WHAT YOU ARE ASKED TO DO » Looking at the listing below, retype exactly the lines starting at the one containing "The change makes" and ending at the one containing "- The norm's", both included, and nothing else.

* * *

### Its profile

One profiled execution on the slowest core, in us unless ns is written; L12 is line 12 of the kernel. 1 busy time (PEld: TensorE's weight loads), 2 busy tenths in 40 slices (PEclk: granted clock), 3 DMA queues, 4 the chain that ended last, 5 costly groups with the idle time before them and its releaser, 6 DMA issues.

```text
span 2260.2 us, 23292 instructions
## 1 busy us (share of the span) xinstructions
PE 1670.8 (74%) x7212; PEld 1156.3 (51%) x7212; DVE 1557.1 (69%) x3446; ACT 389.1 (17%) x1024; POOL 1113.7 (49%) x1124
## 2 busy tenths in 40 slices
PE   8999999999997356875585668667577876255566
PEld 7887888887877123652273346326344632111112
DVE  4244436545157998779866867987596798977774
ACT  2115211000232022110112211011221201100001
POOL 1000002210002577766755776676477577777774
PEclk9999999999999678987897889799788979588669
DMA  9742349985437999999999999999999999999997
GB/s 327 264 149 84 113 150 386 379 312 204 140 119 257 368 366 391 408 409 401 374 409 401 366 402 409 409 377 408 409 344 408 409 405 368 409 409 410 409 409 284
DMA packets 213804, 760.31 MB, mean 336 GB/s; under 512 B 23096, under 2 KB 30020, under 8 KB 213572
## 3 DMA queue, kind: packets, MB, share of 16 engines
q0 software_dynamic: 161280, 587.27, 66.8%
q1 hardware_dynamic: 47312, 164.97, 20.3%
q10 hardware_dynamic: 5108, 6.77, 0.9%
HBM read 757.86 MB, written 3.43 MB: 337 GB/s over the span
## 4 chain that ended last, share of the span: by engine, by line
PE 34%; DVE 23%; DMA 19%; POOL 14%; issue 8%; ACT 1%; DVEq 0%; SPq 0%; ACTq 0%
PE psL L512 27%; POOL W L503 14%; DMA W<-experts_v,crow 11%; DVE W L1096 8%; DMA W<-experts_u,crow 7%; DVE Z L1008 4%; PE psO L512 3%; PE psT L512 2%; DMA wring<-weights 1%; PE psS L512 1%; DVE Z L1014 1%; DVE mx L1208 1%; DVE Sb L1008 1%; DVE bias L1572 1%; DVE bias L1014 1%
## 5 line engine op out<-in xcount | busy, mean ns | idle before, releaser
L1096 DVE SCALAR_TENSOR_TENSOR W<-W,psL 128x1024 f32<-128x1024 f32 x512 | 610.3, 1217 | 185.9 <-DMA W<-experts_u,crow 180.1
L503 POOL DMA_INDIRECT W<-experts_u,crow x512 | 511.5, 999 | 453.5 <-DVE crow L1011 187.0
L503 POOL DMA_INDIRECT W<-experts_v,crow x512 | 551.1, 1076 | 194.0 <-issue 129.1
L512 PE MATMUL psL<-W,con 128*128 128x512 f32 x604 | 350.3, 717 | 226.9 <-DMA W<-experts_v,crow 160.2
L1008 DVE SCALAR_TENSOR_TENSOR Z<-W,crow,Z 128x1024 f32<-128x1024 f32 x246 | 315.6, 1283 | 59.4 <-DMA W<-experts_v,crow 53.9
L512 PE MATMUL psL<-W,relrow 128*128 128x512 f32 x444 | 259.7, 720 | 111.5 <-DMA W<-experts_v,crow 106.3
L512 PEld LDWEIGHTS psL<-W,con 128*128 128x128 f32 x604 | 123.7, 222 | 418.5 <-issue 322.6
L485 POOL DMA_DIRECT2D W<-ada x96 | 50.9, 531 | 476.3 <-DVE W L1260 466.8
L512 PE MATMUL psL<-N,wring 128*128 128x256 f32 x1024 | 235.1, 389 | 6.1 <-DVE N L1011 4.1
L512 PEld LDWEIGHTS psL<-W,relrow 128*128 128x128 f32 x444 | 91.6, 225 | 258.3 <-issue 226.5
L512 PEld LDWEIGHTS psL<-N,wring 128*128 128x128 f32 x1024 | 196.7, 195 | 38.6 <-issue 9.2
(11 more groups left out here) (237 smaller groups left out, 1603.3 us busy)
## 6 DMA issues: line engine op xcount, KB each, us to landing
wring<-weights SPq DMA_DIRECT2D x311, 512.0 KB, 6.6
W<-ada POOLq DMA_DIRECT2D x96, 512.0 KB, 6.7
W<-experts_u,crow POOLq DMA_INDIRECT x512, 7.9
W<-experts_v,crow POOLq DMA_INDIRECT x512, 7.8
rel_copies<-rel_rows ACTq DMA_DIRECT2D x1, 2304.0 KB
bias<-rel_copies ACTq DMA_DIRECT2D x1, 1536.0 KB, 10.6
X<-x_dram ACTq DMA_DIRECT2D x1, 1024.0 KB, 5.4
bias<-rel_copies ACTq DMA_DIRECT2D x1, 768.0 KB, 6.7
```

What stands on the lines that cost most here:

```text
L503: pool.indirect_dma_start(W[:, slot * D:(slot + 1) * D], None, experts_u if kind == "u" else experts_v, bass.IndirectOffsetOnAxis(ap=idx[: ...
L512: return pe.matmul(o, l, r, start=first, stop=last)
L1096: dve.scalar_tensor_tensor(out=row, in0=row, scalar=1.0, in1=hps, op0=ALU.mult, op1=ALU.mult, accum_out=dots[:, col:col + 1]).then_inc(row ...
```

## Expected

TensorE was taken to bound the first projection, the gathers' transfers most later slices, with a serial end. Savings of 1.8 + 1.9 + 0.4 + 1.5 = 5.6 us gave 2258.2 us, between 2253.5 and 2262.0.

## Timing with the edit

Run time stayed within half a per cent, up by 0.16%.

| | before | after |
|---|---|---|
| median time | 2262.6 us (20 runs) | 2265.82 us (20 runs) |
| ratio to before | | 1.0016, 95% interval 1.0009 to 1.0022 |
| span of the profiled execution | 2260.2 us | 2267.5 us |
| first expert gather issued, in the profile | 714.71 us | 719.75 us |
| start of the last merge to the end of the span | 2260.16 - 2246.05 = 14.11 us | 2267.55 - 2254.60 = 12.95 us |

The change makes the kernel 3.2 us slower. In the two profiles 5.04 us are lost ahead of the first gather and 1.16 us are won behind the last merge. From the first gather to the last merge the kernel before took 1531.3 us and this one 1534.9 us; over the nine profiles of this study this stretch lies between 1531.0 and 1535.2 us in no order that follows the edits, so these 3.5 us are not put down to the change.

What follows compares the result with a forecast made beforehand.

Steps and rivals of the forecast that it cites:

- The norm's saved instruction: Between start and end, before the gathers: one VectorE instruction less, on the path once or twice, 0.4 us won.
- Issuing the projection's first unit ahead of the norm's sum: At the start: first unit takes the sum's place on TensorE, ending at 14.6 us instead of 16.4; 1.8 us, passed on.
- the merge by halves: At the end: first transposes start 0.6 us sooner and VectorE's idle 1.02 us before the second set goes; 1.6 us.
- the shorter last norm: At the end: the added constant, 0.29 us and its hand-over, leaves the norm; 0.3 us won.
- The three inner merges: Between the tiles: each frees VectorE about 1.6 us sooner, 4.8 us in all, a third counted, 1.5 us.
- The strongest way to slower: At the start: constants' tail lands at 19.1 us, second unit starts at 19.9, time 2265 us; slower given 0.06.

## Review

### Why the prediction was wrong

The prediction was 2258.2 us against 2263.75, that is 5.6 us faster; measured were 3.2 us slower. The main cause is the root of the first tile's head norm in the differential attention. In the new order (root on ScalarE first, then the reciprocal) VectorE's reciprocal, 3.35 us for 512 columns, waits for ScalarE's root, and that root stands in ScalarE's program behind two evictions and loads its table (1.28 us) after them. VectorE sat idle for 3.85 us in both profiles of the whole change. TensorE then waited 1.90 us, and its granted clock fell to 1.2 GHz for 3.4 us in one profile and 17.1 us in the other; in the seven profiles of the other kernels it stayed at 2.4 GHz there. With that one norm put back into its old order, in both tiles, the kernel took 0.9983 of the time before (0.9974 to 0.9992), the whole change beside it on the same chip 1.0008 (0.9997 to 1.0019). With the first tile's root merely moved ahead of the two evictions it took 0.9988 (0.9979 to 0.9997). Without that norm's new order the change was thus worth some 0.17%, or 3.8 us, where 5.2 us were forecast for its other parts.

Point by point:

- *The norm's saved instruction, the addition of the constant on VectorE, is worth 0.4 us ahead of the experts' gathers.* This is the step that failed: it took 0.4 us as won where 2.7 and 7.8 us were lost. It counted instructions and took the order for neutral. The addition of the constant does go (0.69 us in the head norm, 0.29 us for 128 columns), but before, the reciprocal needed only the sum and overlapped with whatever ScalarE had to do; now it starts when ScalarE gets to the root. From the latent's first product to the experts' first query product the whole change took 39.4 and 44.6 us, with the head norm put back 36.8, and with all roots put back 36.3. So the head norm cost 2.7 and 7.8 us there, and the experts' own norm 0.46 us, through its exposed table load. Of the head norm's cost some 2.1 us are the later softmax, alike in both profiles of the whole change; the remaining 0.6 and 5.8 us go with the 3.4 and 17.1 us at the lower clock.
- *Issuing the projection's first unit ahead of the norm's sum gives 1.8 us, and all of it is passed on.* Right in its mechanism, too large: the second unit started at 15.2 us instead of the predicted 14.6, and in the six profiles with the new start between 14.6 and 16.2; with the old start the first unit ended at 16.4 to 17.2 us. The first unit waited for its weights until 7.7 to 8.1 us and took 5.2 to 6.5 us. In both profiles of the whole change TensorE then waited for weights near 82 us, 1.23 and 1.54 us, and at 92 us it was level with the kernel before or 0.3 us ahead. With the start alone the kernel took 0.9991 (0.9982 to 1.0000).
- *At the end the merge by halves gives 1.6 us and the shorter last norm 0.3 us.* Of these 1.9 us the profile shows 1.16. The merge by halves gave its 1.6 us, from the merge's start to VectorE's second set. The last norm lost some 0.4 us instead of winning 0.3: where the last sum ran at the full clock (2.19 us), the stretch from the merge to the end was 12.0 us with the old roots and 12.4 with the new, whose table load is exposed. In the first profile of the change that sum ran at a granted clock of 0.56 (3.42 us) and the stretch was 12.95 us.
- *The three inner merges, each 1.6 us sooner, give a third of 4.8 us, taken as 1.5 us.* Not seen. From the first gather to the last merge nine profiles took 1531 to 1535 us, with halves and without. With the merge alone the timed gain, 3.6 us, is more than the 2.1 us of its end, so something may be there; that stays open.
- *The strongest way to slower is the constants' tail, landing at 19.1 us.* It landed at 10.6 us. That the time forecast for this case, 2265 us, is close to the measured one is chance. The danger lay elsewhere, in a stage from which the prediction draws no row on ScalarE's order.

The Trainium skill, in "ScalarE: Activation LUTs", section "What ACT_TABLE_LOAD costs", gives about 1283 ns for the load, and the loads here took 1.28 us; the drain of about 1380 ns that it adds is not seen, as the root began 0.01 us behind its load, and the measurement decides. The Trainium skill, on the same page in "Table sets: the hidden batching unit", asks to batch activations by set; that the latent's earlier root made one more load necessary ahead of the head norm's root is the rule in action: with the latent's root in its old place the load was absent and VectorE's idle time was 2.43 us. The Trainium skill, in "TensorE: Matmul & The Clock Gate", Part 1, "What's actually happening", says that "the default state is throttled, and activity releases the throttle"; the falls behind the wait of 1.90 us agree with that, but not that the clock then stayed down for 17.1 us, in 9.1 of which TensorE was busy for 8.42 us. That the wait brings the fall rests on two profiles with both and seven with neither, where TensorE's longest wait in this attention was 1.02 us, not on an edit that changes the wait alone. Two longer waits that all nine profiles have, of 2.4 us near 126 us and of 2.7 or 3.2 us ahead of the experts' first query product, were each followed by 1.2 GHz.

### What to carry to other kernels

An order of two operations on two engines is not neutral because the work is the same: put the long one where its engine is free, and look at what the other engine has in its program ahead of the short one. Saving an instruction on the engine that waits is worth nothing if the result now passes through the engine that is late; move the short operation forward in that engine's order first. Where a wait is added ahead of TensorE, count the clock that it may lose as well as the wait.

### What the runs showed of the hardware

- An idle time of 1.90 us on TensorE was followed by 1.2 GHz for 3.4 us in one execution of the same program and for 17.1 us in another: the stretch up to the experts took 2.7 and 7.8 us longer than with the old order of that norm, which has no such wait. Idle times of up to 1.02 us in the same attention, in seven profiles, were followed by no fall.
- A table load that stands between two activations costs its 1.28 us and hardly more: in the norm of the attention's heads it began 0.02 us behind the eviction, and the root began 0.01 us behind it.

* * *

ANSWER SPACE »
The change makes the kernel 3.2 us slower. In the two profiles 5.04 us are lost ahead of the first gather and 1.16 us are won behind the last merge. From the first gather to the last merge the kernel before took 1531.3 us and this one 1534.9 us; over the nine profiles of this study this stretch lies between 1531.0 and 1535.2 us in no order that follows the edits, so these 3.5 us are not put down to the change.

What follows compares the result with a forecast made beforehand.

Steps and rivals of the forecast that it cites:

- The norm's saved instruction: Between start and end, before the gathers: one VectorE instruction less, on the path once or twice, 0.4 us won.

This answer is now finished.